• **What to work on**
Where the string "wpool" occurs in a line of the entries below, copy that line.

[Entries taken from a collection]
========================================
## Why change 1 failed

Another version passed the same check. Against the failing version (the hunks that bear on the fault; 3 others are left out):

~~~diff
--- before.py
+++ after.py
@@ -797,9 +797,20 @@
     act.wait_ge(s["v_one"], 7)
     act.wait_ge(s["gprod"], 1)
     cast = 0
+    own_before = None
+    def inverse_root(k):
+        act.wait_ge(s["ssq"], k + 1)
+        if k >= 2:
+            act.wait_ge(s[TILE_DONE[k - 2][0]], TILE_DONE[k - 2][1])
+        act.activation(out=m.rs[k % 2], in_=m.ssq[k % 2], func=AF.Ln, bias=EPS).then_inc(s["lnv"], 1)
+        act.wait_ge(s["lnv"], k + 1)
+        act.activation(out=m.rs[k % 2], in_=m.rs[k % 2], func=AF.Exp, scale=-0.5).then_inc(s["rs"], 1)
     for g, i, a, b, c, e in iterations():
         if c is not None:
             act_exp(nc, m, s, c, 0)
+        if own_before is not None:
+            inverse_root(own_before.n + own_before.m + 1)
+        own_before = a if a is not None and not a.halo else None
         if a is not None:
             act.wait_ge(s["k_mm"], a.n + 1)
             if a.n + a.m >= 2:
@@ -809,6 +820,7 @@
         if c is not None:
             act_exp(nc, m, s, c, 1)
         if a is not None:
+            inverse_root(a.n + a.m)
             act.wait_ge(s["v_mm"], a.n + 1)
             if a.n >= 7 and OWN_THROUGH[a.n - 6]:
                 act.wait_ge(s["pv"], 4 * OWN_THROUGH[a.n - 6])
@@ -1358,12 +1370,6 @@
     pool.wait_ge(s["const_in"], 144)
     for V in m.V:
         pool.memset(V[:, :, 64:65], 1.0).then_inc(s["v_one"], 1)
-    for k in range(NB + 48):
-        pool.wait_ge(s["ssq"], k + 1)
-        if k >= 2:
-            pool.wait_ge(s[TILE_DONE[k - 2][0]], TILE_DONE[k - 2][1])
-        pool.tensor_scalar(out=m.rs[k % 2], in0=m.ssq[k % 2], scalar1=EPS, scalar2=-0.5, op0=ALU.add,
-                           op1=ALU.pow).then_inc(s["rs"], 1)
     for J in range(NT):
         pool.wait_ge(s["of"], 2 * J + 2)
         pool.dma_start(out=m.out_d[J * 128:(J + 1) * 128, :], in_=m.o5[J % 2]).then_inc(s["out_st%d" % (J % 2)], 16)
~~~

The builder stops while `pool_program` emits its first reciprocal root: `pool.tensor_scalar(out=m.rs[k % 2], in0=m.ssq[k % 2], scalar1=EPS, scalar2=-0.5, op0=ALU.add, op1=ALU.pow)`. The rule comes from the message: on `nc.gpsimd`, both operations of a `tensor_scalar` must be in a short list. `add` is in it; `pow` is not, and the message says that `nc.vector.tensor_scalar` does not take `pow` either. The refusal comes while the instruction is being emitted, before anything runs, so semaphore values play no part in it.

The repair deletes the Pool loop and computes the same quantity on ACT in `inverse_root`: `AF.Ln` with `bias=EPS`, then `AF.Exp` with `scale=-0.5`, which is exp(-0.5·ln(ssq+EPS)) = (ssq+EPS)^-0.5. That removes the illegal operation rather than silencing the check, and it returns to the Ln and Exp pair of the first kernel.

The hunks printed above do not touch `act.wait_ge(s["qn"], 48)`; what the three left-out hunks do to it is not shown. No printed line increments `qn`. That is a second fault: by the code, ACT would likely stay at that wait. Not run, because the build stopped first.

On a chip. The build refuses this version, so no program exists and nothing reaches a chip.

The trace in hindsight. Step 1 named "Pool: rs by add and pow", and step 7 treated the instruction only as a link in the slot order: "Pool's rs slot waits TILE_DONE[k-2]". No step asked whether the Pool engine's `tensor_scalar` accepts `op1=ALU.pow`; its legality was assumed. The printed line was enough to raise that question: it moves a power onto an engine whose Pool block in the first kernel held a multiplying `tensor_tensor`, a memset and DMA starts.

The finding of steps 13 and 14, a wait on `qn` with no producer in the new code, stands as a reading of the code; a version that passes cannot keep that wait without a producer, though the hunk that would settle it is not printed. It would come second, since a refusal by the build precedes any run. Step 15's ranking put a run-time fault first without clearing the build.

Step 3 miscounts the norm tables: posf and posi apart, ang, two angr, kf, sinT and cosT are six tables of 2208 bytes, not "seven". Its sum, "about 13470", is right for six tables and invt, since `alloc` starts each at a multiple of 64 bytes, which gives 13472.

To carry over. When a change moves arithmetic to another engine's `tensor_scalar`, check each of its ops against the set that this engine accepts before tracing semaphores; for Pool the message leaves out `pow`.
========================================
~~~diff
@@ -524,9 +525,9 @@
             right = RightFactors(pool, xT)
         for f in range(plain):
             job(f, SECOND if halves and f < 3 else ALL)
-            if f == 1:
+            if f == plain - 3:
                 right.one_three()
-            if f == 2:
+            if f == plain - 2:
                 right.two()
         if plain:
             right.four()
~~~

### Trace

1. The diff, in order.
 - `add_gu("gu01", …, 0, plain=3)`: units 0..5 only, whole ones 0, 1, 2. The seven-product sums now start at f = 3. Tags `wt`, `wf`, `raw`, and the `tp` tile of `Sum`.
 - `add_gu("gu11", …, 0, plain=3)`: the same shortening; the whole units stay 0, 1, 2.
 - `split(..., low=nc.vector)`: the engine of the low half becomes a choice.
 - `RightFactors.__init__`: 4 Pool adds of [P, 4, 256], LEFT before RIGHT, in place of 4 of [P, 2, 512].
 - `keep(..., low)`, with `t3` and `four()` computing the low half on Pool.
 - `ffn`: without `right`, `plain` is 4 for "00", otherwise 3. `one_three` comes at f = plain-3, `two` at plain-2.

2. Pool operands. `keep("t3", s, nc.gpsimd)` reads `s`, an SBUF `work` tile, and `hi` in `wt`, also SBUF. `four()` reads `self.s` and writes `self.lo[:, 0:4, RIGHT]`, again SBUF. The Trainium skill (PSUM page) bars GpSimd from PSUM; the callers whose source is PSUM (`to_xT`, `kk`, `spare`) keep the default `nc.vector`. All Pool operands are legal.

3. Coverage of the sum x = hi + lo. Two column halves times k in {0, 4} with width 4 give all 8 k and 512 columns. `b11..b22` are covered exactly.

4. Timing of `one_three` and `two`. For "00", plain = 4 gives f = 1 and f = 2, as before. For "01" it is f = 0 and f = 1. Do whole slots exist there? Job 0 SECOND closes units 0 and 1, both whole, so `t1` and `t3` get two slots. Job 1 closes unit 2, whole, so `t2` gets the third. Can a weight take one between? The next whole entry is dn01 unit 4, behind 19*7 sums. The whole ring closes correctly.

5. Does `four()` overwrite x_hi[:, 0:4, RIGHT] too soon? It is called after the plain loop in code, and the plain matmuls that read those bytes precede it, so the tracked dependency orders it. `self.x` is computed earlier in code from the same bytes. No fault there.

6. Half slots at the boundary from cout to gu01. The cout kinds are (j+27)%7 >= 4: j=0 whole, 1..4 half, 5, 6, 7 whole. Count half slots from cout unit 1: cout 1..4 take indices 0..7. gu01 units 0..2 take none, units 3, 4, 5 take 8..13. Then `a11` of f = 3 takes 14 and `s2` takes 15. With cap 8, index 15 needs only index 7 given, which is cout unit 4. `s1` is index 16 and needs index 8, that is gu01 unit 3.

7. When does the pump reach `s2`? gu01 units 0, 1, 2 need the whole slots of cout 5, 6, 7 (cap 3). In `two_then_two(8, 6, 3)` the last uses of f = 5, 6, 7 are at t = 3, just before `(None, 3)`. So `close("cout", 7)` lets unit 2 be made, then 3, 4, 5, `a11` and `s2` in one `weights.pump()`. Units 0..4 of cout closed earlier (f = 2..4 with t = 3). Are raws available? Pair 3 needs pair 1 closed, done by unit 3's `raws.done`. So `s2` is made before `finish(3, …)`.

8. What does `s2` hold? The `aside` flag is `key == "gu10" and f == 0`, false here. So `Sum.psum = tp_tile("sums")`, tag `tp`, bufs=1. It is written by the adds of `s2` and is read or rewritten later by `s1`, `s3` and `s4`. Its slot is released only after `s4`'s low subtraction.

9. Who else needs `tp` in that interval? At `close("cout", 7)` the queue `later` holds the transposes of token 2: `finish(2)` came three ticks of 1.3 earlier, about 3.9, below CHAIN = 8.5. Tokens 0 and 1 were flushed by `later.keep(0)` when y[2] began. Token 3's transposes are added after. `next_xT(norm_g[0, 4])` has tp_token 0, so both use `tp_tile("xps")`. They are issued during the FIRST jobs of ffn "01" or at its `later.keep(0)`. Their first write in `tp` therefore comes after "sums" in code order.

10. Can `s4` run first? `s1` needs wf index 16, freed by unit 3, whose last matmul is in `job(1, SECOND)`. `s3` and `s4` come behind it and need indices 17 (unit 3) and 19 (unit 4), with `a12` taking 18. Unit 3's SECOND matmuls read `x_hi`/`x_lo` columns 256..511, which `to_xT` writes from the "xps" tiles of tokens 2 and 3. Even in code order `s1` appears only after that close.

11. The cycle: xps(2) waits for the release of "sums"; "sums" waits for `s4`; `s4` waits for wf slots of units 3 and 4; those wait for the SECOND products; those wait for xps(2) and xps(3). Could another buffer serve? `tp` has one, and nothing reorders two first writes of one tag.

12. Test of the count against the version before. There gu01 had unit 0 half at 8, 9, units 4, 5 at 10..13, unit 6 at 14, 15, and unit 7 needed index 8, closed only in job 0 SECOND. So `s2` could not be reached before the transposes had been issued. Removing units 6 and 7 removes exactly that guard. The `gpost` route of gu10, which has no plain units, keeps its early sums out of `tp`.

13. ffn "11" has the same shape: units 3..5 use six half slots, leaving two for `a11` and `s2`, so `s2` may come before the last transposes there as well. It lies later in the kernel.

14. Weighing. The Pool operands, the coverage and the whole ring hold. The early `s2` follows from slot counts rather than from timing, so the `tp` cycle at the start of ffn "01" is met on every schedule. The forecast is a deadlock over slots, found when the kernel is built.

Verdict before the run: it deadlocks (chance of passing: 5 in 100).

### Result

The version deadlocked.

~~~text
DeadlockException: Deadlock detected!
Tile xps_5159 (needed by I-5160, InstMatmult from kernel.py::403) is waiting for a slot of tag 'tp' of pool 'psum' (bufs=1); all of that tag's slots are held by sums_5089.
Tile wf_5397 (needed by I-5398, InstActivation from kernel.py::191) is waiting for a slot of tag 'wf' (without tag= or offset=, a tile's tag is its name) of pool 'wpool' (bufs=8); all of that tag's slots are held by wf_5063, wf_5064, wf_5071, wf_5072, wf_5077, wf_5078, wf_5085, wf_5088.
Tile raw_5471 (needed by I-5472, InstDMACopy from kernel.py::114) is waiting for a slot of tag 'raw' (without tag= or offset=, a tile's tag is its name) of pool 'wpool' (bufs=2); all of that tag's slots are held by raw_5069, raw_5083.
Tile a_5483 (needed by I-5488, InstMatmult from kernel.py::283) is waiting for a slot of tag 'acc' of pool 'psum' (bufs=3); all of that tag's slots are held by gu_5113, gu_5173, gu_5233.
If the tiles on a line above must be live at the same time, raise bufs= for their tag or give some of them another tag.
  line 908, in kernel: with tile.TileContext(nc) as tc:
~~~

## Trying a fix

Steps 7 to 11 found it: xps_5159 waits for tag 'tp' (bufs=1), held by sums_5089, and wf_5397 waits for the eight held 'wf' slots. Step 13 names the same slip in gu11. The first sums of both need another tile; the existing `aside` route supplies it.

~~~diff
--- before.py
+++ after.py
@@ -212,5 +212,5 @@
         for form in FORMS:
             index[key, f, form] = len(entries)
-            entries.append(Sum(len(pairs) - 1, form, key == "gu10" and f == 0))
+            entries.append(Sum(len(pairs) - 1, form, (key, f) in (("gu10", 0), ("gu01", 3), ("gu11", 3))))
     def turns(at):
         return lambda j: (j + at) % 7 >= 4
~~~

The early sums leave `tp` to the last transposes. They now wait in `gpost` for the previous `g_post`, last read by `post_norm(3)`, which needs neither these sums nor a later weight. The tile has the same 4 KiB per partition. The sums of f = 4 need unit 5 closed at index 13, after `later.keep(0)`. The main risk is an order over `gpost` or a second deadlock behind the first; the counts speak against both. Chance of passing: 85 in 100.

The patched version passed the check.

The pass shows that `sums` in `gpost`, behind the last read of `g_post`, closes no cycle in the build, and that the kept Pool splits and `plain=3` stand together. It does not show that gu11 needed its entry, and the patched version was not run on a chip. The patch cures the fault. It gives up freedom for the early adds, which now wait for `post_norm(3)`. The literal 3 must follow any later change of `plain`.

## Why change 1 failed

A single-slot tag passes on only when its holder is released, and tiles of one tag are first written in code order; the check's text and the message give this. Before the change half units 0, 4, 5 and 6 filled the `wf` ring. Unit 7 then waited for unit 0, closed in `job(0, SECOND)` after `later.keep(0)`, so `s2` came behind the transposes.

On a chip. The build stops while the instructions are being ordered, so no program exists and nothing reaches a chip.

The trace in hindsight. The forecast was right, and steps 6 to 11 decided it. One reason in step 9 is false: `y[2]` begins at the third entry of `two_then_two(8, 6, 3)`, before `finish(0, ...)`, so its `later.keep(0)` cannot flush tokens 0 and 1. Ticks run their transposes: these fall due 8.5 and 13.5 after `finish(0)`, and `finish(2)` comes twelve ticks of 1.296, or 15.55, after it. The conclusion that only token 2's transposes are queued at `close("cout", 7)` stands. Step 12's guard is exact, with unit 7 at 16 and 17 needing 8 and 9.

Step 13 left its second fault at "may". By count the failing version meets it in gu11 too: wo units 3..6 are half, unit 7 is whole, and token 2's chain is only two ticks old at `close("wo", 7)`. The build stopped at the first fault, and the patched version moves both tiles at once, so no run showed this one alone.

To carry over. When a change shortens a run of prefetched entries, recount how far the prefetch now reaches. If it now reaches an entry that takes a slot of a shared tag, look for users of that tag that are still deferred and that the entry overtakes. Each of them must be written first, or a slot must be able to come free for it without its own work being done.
========================================
• **Solution to the problem**
Tile wf_5397 (needed by I-5398, InstActivation from kernel.py::191) is waiting for a slot of tag 'wf' (without tag= or offset=, a tile's tag is its name) of pool 'wpool' (bufs=8); all of that tag's slots are held by wf_5063, wf_5064, wf_5071, wf_5072, wf_5077, wf_5078, wf_5085, wf_5088.
Tile raw_5471 (needed by I-5472, InstDMACopy from kernel.py::114) is waiting for a slot of tag 'raw' (without tag= or offset=, a tile's tag is its name) of pool 'wpool' (bufs=2); all of that tag's slots are held by raw_5069, raw_5083.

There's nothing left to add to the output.